> **Problem to solve**
For the entries below, report every line that includes the word "leave".
━━━━━ Supplied material ━━━━━
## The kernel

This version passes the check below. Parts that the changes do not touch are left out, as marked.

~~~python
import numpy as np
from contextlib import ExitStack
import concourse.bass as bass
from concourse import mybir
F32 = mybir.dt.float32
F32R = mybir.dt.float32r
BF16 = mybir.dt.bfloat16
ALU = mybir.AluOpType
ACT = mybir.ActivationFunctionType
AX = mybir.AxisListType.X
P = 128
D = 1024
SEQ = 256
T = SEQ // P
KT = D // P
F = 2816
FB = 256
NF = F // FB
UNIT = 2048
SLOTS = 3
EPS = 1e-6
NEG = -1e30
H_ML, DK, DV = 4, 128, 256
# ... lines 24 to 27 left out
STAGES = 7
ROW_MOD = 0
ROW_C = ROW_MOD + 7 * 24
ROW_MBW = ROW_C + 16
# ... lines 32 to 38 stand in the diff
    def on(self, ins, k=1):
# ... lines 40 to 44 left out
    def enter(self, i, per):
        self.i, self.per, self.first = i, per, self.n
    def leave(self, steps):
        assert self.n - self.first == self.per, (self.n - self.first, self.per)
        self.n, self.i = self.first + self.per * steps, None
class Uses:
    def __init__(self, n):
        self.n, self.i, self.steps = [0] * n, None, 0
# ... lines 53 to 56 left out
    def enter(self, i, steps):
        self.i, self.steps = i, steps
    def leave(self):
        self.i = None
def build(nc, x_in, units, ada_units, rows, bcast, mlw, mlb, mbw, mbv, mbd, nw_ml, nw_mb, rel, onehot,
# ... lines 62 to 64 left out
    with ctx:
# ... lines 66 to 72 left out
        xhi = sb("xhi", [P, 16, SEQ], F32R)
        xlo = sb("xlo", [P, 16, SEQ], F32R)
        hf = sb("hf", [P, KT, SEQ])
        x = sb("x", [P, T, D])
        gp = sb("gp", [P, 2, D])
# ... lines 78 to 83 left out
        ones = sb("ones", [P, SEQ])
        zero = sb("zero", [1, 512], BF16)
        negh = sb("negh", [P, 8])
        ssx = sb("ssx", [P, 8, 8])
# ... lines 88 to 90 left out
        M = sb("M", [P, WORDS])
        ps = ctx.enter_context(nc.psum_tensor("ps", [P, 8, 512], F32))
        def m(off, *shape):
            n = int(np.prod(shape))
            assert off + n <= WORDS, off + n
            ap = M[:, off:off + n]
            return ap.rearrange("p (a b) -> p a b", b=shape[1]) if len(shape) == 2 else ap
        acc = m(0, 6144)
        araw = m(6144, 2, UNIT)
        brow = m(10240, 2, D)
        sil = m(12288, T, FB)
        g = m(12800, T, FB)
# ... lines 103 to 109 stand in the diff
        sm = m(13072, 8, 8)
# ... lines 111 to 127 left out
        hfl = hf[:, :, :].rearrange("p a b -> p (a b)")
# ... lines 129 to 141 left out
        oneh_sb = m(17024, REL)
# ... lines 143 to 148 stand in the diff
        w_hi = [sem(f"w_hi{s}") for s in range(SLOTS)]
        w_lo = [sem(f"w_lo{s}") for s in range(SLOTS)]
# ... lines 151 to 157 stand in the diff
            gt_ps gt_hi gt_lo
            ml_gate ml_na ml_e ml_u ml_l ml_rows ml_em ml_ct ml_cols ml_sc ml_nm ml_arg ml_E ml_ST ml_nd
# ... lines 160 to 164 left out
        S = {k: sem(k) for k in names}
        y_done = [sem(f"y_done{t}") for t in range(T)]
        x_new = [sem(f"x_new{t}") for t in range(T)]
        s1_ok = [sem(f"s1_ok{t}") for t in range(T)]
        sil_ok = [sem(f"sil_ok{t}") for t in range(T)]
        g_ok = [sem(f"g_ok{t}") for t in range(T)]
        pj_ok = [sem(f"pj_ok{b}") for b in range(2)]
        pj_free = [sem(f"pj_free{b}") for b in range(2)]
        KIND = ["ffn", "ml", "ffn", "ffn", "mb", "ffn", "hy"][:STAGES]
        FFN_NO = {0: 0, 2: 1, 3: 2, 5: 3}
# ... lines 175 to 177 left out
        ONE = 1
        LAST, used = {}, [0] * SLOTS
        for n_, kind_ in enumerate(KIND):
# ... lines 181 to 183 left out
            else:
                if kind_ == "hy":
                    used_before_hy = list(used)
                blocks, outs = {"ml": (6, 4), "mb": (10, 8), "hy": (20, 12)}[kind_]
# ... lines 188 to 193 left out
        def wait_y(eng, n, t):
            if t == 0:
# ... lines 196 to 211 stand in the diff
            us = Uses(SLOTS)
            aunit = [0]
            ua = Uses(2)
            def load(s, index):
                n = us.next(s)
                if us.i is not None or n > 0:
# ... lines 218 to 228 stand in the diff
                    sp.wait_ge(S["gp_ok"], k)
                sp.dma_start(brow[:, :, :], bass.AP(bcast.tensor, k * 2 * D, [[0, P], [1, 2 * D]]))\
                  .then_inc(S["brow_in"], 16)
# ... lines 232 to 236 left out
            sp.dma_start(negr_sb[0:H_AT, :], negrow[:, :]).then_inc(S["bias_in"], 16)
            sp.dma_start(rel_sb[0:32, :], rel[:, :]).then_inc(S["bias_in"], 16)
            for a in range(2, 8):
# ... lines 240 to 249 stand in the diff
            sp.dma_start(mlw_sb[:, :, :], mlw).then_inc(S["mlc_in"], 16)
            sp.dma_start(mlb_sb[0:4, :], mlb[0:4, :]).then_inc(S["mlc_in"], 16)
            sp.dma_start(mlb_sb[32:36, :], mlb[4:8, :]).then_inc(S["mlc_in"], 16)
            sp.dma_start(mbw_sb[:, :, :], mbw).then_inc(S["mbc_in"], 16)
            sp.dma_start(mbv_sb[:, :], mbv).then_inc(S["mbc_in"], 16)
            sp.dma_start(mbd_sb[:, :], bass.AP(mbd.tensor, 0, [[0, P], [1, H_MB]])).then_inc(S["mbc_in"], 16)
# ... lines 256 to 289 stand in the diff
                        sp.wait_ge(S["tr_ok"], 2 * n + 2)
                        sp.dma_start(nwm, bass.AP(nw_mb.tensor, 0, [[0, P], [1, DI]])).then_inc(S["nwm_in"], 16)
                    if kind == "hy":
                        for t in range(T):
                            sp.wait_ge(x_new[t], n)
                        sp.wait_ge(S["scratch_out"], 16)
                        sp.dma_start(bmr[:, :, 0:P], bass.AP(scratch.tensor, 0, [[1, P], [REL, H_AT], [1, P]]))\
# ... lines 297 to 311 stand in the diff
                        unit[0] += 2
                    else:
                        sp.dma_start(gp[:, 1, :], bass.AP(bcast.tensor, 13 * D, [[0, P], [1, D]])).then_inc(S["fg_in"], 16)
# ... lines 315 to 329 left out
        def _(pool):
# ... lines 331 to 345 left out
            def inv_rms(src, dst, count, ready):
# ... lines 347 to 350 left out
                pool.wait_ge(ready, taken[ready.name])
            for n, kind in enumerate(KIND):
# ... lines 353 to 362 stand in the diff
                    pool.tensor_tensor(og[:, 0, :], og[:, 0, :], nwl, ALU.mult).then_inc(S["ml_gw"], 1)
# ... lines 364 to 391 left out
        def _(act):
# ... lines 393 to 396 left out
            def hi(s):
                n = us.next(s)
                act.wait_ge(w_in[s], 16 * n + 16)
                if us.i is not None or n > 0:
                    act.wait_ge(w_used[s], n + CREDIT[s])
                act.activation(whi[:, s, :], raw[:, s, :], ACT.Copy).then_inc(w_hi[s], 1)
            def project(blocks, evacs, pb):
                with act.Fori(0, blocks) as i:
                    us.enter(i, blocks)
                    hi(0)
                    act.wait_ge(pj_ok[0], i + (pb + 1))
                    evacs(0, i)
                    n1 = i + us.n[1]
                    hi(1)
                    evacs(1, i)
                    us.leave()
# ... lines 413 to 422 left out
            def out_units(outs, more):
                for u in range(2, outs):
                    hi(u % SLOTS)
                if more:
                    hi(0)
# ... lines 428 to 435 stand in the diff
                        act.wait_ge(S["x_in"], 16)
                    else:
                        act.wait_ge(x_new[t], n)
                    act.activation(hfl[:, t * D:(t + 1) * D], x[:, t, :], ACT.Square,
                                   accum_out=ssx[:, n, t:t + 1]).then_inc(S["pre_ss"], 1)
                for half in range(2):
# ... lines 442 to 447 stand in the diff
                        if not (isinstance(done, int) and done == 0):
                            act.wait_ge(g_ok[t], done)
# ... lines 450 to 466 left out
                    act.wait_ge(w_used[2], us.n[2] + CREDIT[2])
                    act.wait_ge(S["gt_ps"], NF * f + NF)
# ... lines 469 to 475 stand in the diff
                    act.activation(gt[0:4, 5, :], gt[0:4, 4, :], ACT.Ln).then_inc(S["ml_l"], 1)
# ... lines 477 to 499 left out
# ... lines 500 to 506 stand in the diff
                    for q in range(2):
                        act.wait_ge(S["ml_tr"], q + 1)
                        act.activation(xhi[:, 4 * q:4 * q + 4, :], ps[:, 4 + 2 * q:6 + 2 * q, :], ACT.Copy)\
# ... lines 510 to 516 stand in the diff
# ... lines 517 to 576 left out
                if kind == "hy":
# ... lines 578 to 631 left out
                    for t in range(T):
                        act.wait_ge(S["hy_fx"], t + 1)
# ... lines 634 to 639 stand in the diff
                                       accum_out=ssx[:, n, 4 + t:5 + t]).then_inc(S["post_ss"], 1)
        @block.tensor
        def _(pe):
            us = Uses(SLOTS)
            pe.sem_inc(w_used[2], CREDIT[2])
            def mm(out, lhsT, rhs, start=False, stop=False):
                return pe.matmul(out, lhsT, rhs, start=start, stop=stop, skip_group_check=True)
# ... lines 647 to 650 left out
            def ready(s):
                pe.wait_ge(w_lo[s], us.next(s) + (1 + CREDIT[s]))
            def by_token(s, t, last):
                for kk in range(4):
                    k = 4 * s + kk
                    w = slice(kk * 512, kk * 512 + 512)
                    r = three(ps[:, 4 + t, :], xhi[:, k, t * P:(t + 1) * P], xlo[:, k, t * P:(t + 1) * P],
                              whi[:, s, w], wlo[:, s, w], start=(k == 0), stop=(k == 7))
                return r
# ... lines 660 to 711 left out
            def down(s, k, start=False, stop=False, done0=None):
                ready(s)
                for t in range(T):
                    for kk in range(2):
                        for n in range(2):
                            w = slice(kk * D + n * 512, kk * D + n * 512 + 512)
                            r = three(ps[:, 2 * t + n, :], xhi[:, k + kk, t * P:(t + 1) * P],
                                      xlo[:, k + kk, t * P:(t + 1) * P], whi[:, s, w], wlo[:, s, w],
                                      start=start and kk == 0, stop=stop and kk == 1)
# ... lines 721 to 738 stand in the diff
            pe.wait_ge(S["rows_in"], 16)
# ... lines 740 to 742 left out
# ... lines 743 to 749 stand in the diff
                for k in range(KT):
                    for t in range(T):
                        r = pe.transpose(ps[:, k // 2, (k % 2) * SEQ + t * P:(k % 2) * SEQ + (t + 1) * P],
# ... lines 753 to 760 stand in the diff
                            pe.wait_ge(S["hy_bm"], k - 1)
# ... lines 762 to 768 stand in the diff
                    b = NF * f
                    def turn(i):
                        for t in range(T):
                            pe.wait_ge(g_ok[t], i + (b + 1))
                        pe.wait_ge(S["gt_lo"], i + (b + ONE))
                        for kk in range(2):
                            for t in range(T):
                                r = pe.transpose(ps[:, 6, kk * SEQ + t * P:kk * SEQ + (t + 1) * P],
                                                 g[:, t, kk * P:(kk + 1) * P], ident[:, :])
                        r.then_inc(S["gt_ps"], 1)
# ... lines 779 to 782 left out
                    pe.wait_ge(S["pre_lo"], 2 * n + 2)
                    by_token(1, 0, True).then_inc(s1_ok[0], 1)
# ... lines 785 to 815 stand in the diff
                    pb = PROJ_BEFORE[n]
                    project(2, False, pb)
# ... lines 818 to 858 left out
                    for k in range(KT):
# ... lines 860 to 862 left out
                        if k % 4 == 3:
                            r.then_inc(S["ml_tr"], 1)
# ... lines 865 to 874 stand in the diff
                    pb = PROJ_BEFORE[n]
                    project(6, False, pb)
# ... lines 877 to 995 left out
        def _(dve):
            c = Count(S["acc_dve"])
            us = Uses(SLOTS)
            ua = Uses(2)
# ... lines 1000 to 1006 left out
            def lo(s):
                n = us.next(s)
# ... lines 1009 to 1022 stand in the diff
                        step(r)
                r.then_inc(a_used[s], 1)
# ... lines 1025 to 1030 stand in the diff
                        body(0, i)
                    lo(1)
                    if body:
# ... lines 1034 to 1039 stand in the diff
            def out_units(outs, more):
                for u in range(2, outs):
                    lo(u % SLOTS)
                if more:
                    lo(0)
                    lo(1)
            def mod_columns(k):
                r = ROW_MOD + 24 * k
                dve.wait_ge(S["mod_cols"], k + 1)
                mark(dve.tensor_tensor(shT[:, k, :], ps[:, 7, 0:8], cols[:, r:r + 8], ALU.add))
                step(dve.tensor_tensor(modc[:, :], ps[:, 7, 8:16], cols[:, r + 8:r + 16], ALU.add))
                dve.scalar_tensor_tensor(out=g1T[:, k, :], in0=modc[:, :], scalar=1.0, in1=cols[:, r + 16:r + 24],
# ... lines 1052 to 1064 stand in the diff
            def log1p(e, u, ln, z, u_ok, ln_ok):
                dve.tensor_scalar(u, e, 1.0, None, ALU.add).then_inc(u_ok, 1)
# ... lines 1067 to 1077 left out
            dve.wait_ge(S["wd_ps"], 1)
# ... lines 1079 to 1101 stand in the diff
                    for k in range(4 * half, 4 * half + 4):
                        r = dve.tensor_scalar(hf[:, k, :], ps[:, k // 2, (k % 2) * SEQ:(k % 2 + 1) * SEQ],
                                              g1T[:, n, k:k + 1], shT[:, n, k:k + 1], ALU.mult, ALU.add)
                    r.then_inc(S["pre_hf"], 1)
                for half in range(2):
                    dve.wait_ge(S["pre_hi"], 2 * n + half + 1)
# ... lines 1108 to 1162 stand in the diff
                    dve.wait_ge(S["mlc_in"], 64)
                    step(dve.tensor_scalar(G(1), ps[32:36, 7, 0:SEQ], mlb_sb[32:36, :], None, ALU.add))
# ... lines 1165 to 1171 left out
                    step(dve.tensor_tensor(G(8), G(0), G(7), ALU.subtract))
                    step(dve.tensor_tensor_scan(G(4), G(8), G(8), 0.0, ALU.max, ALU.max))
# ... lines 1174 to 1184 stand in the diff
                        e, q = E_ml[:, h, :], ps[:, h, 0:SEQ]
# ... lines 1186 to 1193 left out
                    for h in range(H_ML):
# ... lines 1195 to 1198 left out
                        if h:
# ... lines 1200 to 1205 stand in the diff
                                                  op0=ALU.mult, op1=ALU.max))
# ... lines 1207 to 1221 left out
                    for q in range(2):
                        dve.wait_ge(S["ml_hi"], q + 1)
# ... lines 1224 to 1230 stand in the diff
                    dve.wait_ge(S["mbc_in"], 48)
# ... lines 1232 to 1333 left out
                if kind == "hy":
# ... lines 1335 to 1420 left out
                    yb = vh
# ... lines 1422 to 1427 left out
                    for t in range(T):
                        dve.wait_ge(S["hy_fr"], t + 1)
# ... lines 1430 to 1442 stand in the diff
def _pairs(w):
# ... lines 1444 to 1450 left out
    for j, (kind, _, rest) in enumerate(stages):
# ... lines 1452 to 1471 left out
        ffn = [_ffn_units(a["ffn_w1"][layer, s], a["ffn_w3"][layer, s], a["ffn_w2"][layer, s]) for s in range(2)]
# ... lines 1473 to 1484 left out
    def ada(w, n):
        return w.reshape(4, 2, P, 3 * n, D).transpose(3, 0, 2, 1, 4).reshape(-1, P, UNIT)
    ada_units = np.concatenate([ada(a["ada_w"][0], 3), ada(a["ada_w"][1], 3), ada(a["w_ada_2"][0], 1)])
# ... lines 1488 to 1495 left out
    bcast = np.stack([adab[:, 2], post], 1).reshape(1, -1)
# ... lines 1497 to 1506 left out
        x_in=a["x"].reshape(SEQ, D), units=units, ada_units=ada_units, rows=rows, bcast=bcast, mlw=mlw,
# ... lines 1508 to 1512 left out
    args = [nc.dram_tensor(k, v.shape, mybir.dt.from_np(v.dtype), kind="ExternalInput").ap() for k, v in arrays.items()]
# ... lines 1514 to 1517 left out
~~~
━━━━━
> **The completed task**
    def leave(self, steps):
    def leave(self):
                    us.leave()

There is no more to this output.